Items listed in a dataset

=== Begin Enclosure ===

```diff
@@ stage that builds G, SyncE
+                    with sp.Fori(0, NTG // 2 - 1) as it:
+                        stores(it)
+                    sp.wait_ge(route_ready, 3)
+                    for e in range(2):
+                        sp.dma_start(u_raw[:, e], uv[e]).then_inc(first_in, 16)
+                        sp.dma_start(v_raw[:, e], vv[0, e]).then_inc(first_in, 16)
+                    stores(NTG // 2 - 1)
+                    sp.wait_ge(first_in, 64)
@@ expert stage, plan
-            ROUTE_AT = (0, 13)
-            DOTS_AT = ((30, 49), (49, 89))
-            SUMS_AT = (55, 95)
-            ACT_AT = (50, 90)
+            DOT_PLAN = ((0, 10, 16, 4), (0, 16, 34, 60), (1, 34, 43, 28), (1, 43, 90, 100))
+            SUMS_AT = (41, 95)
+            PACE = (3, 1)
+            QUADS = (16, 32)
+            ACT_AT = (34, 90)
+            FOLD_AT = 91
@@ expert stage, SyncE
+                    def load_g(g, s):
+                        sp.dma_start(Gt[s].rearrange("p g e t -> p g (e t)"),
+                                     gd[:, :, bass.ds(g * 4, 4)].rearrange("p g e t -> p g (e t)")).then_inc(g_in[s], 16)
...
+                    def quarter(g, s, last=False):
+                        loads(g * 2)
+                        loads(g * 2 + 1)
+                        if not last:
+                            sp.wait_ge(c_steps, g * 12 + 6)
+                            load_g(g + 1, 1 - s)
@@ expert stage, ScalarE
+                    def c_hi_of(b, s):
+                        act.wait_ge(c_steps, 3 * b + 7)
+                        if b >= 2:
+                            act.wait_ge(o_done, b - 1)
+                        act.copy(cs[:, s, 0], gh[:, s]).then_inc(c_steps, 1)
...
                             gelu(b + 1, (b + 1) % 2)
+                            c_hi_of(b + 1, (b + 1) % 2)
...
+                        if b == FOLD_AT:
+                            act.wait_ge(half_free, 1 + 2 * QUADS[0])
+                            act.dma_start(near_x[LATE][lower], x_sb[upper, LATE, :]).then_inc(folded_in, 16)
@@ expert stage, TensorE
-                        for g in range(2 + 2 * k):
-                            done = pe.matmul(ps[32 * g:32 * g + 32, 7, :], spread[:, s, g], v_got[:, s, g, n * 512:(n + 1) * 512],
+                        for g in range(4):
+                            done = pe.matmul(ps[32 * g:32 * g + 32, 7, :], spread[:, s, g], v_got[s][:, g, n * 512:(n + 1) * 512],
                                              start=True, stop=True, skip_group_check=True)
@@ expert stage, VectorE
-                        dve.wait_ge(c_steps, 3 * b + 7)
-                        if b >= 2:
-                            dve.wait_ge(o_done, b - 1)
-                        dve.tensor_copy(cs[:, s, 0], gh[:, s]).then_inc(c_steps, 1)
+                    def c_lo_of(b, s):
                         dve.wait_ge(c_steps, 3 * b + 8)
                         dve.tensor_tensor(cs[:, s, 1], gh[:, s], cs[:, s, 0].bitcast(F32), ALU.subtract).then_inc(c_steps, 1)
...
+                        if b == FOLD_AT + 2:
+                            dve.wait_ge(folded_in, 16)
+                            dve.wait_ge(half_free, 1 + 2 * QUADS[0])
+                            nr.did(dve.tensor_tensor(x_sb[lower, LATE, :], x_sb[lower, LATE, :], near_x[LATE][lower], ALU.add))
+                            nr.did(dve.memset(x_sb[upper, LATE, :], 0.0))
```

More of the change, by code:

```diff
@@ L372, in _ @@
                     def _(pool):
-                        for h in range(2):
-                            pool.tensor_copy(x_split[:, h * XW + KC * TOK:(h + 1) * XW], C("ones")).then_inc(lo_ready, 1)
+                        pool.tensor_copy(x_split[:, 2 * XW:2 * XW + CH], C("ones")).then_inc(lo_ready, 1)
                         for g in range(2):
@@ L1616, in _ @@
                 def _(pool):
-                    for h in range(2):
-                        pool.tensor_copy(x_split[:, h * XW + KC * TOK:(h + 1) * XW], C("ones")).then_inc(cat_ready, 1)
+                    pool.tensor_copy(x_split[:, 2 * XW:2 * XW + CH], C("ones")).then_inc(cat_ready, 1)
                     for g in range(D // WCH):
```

=== End Enclosure ===

*Task directions*.
Having gone through the data above, repeat it exactly.

*Answer to this problem*.
```diff
@@ stage that builds G, SyncE
+                    with sp.Fori(0, NTG // 2 - 1) as it:
+                        stores(it)
+                    sp.wait_ge(route_ready, 3)
+                    for e in range(2):
+                        sp.dma_start(u_raw[:, e], uv[e]).then_inc(first_in, 16)
+                        sp.dma_start(v_raw[:, e], vv[0, e]).then_inc(first_in, 16)
+                    stores(NTG // 2 - 1)
+                    sp.wait_ge(first_in, 64)
@@ expert stage, plan
-            ROUTE_AT = (0, 13)
-            DOTS_AT = ((30, 49), (49, 89))
-            SUMS_AT = (55, 95)
-            ACT_AT = (50, 90)
+            DOT_PLAN = ((0, 10, 16, 4), (0, 16, 34, 60), (1, 34, 43, 28), (1, 43, 90, 100))
+            SUMS_AT = (41, 95)
+            PACE = (3, 1)
+            QUADS = (16, 32)
+            ACT_AT = (34, 90)
+            FOLD_AT = 91
@@ expert stage, SyncE
+                    def load_g(g, s):
+                        sp.dma_start(Gt[s].rearrange("p g e t -> p g (e t)"),
+                                     gd[:, :, bass.ds(g * 4, 4)].rearrange("p g e t -> p g (e t)")).then_inc(g_in[s], 16)
...
+                    def quarter(g, s, last=False):
+                        loads(g * 2)
+                        loads(g * 2 + 1)
+                        if not last:
+                            sp.wait_ge(c_steps, g * 12 + 6)
+                            load_g(g + 1, 1 - s)
@@ expert stage, ScalarE
+                    def c_hi_of(b, s):
+                        act.wait_ge(c_steps, 3 * b + 7)
+                        if b >= 2:
+                            act.wait_ge(o_done, b - 1)
+                        act.copy(cs[:, s, 0], gh[:, s]).then_inc(c_steps, 1)
...
                             gelu(b + 1, (b + 1) % 2)
+                            c_hi_of(b + 1, (b + 1) % 2)
...
+                        if b == FOLD_AT:
+                            act.wait_ge(half_free, 1 + 2 * QUADS[0])
+                            act.dma_start(near_x[LATE][lower], x_sb[upper, LATE, :]).then_inc(folded_in, 16)
@@ expert stage, TensorE
-                        for g in range(2 + 2 * k):
-                            done = pe.matmul(ps[32 * g:32 * g + 32, 7, :], spread[:, s, g], v_got[:, s, g, n * 512:(n + 1) * 512],
+                        for g in range(4):
+                            done = pe.matmul(ps[32 * g:32 * g + 32, 7, :], spread[:, s, g], v_got[s][:, g, n * 512:(n + 1) * 512],
                                              start=True, stop=True, skip_group_check=True)
@@ expert stage, VectorE
-                        dve.wait_ge(c_steps, 3 * b + 7)
-                        if b >= 2:
-                            dve.wait_ge(o_done, b - 1)
-                        dve.tensor_copy(cs[:, s, 0], gh[:, s]).then_inc(c_steps, 1)
+                    def c_lo_of(b, s):
                         dve.wait_ge(c_steps, 3 * b + 8)
                         dve.tensor_tensor(cs[:, s, 1], gh[:, s], cs[:, s, 0].bitcast(F32), ALU.subtract).then_inc(c_steps, 1)
...
+                        if b == FOLD_AT + 2:
+                            dve.wait_ge(folded_in, 16)
+                            dve.wait_ge(half_free, 1 + 2 * QUADS[0])
+                            nr.did(dve.tensor_tensor(x_sb[lower, LATE, :], x_sb[lower, LATE, :], near_x[LATE][lower], ALU.add))
+                            nr.did(dve.memset(x_sb[upper, LATE, :], 0.0))
```

More of the change, by code:

```diff
@@ L372, in _ @@
                     def _(pool):
-                        for h in range(2):
-                            pool.tensor_copy(x_split[:, h * XW + KC * TOK:(h + 1) * XW], C("ones")).then_inc(lo_ready, 1)
+                        pool.tensor_copy(x_split[:, 2 * XW:2 * XW + CH], C("ones")).then_inc(lo_ready, 1)
                         for g in range(2):
@@ L1616, in _ @@
                 def _(pool):
-                    for h in range(2):
-                        pool.tensor_copy(x_split[:, h * XW + KC * TOK:(h + 1) * XW], C("ones")).then_inc(cat_ready, 1)
+                    pool.tensor_copy(x_split[:, 2 * XW:2 * XW + CH], C("ones")).then_inc(cat_ready, 1)
                     for g in range(D // WCH):
```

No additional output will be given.